[Task objective]:
Once the line with "se, dn, s = ses[j" is found in the data, output it and each following line exactly, up to and including the line with "se[:, u, 256 - n:256], s[:, u", and nothing before or after.

------------------------------

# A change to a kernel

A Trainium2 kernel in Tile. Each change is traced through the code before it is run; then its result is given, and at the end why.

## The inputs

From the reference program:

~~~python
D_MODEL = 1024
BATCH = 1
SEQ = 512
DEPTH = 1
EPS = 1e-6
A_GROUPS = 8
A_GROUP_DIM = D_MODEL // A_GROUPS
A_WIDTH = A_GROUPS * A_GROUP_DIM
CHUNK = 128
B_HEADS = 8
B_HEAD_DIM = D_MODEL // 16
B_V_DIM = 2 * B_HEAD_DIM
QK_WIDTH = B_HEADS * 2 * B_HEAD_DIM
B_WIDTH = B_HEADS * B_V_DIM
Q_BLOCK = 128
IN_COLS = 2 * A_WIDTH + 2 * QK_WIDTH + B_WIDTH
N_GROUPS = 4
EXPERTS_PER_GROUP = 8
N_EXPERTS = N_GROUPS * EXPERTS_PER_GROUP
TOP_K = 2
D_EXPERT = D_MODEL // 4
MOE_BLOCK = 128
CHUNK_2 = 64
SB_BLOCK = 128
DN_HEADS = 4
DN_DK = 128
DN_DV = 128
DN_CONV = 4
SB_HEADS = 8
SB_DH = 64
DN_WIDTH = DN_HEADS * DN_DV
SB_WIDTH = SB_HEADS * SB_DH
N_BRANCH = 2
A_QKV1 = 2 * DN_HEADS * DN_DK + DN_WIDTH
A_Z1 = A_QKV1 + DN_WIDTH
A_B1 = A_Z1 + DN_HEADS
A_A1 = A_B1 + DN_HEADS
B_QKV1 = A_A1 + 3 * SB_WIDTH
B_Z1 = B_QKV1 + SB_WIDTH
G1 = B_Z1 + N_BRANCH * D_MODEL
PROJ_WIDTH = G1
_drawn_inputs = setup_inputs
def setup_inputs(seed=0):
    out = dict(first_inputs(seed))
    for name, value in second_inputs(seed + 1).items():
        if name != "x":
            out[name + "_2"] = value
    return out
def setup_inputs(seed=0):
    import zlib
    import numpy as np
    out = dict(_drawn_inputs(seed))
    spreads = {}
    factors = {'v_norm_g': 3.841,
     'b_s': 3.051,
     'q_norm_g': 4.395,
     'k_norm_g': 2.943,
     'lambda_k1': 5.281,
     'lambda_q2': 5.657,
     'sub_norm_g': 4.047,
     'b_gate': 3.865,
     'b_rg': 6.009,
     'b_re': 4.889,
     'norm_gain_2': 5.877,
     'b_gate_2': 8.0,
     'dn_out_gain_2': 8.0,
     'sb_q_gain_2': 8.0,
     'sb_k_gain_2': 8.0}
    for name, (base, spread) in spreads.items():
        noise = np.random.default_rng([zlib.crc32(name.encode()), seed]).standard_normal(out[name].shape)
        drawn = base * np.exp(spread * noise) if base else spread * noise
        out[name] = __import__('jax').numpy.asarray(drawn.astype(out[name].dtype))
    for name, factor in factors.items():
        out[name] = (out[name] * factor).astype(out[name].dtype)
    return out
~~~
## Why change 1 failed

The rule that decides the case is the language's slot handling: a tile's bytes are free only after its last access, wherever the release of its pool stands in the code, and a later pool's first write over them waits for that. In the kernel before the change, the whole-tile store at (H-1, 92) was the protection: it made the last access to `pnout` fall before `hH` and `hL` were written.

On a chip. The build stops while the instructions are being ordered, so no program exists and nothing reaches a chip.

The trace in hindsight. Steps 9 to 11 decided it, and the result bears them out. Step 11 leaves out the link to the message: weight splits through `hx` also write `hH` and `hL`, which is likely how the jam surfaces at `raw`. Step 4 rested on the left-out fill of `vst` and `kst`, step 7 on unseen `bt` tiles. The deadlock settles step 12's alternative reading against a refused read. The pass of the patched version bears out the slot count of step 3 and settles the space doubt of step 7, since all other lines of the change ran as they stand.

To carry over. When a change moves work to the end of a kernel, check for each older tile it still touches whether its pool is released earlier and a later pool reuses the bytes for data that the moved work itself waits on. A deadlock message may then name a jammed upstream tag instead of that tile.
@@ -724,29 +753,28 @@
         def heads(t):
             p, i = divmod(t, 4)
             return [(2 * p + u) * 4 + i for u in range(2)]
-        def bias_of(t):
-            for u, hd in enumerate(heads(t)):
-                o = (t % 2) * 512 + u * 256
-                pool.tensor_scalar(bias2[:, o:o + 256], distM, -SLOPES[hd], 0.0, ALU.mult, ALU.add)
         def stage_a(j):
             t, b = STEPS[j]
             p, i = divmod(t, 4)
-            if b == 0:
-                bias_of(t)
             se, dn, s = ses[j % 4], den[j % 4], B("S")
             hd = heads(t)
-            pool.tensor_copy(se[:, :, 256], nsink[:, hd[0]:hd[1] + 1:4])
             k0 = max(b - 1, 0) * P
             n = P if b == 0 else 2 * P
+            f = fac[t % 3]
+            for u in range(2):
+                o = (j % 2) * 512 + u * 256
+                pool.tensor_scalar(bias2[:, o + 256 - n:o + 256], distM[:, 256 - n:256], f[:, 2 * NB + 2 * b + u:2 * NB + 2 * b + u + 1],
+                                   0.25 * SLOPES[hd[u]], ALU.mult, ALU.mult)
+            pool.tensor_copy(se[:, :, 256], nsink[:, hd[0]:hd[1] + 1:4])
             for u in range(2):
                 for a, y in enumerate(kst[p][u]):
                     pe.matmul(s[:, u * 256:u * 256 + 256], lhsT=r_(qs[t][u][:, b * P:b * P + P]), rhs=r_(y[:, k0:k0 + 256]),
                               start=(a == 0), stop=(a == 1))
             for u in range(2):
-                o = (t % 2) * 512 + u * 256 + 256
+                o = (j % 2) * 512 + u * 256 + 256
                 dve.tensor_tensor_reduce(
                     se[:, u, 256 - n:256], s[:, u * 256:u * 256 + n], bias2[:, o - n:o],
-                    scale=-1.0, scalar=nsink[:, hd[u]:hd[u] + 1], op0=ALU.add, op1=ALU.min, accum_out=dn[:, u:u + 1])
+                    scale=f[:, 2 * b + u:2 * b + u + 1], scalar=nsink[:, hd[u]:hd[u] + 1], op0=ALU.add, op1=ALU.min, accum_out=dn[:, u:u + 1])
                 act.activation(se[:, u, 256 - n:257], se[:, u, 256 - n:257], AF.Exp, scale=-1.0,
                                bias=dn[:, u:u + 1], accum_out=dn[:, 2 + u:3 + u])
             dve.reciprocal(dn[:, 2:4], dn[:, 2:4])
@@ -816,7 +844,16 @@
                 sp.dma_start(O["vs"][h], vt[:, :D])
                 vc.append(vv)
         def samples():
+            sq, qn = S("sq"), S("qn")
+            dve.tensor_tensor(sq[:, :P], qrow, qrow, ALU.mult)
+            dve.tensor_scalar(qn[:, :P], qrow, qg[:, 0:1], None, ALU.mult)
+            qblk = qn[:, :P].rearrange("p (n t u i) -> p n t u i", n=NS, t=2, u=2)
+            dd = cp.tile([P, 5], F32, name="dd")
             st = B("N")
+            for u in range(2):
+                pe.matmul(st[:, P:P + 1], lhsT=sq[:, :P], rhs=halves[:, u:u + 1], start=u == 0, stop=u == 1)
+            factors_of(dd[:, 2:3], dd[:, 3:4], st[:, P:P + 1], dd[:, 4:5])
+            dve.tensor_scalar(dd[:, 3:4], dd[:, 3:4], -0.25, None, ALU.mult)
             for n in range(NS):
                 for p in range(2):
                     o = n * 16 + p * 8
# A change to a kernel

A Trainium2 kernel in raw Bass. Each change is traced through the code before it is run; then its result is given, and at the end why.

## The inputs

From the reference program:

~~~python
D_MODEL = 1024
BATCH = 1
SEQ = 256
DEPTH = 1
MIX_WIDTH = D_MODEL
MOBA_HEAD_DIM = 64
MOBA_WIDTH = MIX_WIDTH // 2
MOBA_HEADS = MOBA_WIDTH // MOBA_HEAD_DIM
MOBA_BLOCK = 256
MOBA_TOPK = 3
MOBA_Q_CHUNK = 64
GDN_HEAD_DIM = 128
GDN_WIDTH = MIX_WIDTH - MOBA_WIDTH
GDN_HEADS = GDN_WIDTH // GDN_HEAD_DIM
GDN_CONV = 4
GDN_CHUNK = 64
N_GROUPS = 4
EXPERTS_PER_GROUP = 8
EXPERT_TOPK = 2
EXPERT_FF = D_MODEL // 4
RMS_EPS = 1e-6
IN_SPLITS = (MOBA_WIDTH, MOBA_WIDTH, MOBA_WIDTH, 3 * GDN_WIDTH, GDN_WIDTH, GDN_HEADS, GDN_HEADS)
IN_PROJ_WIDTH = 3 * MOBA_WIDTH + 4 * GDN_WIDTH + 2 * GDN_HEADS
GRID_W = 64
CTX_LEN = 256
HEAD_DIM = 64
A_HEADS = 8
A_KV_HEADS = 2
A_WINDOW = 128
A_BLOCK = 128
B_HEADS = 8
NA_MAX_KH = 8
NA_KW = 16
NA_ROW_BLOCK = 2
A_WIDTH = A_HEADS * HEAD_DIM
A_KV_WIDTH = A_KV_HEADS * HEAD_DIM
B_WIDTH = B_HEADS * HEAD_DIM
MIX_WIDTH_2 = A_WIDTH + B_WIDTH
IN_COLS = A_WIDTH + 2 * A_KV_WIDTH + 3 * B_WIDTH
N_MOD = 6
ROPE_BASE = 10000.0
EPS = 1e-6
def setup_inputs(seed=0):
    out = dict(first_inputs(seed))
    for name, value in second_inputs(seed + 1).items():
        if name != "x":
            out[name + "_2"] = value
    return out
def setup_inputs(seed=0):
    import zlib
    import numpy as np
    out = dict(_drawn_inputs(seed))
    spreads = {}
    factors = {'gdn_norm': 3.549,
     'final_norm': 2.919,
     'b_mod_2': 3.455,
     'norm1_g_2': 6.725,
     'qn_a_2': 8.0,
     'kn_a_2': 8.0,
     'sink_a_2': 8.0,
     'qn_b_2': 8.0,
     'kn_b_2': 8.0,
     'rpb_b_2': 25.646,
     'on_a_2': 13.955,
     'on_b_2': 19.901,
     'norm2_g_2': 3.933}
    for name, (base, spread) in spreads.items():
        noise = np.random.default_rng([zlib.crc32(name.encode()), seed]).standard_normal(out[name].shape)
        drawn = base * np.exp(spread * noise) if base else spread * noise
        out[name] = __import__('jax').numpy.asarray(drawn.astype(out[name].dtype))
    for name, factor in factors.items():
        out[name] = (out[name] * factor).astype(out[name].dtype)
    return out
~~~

------------------------------

[Solution to the problem]:
             se, dn, s = ses[j % 4], den[j % 4], B("S")
             hd = heads(t)
-            pool.tensor_copy(se[:, :, 256], nsink[:, hd[0]:hd[1] + 1:4])
             k0 = max(b - 1, 0) * P
             n = P if b == 0 else 2 * P
+            f = fac[t % 3]
+            for u in range(2):
+                o = (j % 2) * 512 + u * 256
+                pool.tensor_scalar(bias2[:, o + 256 - n:o + 256], distM[:, 256 - n:256], f[:, 2 * NB + 2 * b + u:2 * NB + 2 * b + u + 1],
+                                   0.25 * SLOPES[hd[u]], ALU.mult, ALU.mult)
+            pool.tensor_copy(se[:, :, 256], nsink[:, hd[0]:hd[1] + 1:4])
             for u in range(2):
                 for a, y in enumerate(kst[p][u]):
                     pe.matmul(s[:, u * 256:u * 256 + 256], lhsT=r_(qs[t][u][:, b * P:b * P + P]), rhs=r_(y[:, k0:k0 + 256]),
                               start=(a == 0), stop=(a == 1))
             for u in range(2):
-                o = (t % 2) * 512 + u * 256 + 256
+                o = (j % 2) * 512 + u * 256 + 256
                 dve.tensor_tensor_reduce(
                     se[:, u, 256 - n:256], s[:, u * 256:u * 256 + n], bias2[:, o - n:o],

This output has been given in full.